**** Data excerpts ****
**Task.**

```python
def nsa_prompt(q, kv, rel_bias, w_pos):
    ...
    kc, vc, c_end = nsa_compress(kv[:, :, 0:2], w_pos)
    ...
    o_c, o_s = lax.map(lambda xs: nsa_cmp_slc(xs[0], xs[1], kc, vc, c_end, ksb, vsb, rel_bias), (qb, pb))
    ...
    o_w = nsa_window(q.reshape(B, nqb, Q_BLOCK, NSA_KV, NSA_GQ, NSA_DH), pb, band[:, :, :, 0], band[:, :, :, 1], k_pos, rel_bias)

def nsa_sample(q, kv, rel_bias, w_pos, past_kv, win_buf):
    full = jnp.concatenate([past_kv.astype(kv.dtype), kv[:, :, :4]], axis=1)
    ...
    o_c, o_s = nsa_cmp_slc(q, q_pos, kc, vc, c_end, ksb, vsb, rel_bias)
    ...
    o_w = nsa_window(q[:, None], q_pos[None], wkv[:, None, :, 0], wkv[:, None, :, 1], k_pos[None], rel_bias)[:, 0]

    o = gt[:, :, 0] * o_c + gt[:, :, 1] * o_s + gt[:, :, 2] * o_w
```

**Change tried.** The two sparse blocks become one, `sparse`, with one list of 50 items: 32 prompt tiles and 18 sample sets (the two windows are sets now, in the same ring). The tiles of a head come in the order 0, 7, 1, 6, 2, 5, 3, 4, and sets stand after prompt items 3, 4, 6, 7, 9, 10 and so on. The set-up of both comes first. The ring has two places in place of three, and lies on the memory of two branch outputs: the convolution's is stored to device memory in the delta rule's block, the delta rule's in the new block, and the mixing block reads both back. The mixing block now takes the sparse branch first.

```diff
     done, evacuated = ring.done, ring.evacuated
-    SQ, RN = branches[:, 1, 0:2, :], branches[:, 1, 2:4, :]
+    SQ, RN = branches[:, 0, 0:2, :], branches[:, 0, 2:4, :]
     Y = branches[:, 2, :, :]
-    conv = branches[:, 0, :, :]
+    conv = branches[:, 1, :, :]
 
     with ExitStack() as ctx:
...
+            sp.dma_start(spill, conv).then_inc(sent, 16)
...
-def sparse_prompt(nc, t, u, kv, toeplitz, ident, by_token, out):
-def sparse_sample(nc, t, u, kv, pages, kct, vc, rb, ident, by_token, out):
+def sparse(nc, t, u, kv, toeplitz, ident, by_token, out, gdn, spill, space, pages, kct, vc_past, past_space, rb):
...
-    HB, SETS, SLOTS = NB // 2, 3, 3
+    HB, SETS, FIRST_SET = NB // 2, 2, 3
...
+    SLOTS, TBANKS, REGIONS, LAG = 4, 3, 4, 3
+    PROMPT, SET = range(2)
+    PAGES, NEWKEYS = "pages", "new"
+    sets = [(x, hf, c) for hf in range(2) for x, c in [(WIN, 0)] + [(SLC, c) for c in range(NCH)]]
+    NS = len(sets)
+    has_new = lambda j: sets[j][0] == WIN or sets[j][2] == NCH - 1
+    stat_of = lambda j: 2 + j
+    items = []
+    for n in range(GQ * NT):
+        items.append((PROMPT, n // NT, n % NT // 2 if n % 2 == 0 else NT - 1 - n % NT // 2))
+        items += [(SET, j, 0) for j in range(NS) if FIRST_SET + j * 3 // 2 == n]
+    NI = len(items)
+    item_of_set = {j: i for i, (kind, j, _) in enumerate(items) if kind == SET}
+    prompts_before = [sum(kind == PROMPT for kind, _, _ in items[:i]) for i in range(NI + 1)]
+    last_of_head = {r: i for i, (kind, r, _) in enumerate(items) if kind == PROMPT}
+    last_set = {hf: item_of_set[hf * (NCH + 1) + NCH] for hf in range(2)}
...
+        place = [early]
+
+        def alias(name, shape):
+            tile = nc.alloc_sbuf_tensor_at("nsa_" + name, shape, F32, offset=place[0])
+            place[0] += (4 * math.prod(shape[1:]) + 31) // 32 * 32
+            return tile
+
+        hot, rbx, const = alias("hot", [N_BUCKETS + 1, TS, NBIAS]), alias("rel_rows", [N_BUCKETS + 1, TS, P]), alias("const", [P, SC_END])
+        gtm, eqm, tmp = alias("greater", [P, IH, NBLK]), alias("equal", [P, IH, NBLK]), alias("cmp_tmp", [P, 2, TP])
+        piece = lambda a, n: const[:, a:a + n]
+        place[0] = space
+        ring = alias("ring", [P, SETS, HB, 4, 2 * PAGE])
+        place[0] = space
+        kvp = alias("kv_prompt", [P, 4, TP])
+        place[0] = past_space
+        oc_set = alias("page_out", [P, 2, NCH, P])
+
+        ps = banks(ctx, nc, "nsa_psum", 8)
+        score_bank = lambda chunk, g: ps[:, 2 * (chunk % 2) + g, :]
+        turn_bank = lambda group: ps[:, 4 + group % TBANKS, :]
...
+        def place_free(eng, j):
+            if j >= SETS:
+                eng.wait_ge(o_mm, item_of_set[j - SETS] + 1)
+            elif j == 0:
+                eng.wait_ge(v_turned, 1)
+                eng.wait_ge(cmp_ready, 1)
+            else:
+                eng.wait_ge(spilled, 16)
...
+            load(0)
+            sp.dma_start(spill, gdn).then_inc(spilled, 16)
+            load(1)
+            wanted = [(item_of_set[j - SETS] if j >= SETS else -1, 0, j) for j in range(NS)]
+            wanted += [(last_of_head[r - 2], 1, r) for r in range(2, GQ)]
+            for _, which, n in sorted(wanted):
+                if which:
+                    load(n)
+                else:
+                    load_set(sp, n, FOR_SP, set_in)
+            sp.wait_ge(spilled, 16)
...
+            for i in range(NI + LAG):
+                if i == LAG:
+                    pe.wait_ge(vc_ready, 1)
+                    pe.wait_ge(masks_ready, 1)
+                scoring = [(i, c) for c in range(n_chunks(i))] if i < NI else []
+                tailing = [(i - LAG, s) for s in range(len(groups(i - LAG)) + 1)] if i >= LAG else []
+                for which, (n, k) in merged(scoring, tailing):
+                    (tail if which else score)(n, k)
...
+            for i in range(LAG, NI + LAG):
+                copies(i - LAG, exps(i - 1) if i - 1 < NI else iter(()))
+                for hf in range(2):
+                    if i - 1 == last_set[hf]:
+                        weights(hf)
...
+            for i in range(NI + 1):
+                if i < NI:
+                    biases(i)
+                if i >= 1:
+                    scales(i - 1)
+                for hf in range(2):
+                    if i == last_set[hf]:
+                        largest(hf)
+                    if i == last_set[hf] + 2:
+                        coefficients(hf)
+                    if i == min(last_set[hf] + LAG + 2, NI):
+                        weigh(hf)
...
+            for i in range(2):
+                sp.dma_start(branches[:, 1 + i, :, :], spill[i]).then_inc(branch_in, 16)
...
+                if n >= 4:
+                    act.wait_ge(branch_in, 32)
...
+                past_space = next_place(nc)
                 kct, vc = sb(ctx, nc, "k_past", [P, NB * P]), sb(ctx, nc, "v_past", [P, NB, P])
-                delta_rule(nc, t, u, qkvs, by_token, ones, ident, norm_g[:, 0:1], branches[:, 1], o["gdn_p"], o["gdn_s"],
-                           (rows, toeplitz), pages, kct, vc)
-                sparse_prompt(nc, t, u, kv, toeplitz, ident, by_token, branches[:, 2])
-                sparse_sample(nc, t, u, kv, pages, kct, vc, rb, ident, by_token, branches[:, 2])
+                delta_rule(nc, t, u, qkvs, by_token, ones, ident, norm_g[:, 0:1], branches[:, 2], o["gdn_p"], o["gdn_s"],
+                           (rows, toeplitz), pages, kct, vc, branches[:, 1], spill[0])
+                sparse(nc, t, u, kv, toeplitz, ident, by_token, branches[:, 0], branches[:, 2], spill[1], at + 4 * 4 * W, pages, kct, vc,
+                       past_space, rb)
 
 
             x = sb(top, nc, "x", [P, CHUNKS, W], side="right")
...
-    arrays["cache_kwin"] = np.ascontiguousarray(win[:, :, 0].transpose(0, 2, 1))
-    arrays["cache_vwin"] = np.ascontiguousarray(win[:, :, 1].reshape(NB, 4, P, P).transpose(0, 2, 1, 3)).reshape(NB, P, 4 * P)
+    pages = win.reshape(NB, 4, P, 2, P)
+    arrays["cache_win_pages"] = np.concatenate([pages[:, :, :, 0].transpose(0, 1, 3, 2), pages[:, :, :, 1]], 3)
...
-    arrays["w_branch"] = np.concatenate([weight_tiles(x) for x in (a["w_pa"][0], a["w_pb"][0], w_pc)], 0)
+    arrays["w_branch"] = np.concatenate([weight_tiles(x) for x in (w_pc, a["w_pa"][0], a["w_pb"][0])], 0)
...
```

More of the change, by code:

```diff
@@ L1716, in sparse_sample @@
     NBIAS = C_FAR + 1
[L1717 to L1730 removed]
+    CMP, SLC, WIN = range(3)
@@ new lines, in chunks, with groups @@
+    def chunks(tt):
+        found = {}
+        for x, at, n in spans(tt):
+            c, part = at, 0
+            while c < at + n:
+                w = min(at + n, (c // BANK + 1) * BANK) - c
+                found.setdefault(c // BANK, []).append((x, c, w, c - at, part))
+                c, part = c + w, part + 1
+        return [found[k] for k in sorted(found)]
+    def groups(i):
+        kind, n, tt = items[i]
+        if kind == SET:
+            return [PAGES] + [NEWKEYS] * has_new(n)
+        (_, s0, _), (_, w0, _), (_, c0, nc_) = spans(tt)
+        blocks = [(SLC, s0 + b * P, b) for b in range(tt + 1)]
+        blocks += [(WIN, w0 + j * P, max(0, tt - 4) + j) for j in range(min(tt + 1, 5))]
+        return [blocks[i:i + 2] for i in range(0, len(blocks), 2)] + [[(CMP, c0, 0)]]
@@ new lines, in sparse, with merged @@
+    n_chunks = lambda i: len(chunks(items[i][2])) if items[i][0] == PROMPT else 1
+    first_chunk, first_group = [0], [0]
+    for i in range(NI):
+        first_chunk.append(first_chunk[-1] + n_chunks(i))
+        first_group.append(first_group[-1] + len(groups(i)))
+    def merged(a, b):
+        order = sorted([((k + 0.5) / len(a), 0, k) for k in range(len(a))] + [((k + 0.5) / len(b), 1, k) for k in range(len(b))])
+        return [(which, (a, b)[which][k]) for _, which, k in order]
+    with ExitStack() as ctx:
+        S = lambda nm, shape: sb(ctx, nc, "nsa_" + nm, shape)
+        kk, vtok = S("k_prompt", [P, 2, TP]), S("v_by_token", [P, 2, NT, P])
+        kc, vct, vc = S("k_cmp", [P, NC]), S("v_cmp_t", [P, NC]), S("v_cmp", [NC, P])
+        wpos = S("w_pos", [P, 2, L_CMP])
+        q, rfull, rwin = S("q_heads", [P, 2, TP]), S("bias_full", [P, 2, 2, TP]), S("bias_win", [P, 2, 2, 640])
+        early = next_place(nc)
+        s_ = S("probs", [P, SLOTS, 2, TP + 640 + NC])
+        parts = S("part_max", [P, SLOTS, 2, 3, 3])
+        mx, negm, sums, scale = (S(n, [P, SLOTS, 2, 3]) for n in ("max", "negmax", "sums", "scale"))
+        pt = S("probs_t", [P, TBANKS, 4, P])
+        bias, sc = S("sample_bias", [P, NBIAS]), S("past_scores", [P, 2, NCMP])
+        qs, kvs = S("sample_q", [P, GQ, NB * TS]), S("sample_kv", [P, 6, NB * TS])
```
****
Every line above with the word "sorted" is to be copied out.

> _Solution for this exercise_:
+            for _, which, n in sorted(wanted):
+        return [found[k] for k in sorted(found)]
+        order = sorted([((k + 0.5) / len(a), 0, k) for k in range(len(a))] + [((k + 0.5) / len(b), 1, k) for k in range(len(b))])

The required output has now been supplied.